→ TASK PROMPT: Below are the records. List every line holding the word "slots".

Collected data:
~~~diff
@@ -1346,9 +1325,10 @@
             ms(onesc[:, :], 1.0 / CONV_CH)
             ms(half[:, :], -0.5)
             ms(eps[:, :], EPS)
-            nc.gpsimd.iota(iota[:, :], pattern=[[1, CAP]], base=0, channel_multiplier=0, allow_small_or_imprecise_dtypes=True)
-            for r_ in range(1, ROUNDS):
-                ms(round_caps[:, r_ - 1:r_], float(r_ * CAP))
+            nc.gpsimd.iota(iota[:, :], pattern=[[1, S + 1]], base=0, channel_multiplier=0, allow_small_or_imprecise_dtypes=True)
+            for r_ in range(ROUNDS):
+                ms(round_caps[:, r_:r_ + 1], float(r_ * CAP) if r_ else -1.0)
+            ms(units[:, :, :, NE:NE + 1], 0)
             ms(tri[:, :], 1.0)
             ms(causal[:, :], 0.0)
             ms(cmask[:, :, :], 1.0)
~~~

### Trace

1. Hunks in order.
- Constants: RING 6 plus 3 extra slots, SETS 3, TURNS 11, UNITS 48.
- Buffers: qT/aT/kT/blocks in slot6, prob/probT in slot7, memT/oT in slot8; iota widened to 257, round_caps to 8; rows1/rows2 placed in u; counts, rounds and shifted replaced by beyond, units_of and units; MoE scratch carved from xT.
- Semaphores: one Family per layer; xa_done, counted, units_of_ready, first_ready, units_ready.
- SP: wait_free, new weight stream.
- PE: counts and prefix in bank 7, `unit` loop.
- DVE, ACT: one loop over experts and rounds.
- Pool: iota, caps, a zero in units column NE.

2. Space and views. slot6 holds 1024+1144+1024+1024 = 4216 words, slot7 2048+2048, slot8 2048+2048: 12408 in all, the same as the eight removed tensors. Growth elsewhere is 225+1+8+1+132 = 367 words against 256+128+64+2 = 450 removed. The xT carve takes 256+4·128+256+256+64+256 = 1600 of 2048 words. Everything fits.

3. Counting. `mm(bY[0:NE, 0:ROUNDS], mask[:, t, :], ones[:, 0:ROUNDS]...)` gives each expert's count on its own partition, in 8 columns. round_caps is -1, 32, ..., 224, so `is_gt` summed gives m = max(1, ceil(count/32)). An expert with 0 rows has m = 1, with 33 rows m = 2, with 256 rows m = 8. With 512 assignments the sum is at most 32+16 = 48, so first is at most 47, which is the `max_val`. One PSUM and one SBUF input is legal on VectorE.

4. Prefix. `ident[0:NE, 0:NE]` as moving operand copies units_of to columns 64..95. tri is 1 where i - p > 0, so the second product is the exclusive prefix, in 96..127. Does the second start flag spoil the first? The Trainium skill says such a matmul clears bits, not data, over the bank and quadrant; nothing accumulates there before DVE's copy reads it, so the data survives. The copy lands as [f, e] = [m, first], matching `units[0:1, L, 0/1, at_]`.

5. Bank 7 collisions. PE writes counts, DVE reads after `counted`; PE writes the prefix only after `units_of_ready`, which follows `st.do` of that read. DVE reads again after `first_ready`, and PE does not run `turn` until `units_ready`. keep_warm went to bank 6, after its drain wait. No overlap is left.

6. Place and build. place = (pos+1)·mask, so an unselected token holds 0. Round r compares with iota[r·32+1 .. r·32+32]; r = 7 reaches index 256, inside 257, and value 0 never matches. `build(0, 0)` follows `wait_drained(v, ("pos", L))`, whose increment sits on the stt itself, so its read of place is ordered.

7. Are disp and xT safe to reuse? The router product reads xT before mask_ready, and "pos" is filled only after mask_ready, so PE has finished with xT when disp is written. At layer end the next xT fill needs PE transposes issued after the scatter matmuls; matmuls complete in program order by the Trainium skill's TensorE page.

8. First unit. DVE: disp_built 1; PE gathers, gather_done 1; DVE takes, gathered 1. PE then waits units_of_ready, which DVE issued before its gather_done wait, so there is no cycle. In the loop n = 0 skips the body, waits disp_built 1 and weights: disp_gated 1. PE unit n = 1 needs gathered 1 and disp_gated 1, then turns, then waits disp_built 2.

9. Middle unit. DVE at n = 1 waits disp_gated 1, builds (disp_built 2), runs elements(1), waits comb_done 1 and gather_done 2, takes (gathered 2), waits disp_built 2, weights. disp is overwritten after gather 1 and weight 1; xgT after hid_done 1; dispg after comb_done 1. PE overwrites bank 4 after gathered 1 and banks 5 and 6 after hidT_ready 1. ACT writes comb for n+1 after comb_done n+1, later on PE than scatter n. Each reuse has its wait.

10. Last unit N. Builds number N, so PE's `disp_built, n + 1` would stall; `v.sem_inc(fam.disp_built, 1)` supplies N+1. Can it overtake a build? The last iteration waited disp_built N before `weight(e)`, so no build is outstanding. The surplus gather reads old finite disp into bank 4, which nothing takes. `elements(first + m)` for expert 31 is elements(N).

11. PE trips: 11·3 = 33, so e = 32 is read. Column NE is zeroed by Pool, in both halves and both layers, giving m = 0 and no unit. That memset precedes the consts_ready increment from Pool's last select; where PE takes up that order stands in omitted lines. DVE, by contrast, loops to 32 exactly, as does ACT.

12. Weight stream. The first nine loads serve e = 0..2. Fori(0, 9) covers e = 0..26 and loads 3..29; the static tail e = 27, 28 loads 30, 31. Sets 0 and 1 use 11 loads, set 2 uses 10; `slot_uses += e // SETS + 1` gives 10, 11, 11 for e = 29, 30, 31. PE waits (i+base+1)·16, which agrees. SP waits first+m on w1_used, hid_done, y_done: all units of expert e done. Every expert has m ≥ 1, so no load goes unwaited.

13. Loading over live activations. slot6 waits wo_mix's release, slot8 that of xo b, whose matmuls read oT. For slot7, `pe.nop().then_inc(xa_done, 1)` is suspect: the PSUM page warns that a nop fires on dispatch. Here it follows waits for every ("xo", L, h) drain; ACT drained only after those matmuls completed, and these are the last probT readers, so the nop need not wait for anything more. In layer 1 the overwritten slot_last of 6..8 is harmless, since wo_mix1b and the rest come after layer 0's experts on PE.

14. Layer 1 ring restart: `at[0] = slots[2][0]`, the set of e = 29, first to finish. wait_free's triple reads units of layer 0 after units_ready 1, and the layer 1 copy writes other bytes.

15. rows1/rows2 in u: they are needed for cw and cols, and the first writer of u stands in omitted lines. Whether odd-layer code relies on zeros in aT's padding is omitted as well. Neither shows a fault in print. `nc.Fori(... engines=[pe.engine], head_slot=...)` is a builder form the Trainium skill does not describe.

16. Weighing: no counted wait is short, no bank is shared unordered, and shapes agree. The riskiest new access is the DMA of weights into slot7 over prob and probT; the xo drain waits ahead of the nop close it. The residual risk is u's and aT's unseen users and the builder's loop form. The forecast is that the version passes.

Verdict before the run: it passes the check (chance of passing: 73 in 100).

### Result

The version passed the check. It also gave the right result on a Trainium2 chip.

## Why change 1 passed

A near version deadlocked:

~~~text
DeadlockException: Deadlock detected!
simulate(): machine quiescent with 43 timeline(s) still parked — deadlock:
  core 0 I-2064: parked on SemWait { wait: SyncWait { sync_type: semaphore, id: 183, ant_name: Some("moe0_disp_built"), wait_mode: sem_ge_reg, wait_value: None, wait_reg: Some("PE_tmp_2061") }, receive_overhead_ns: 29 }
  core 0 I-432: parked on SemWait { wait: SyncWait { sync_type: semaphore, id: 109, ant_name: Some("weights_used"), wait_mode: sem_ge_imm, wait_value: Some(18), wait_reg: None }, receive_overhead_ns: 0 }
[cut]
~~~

→ REPLY TO THE TASK:
- Constants: RING 6 plus 3 extra slots, SETS 3, TURNS 11, UNITS 48.
14. Layer 1 ring restart: `at[0] = slots[2][0]`, the set of e = 29, first to finish. wait_free's triple reads units of layer 0 after units_ready 1, and the layer 1 copy writes other bytes.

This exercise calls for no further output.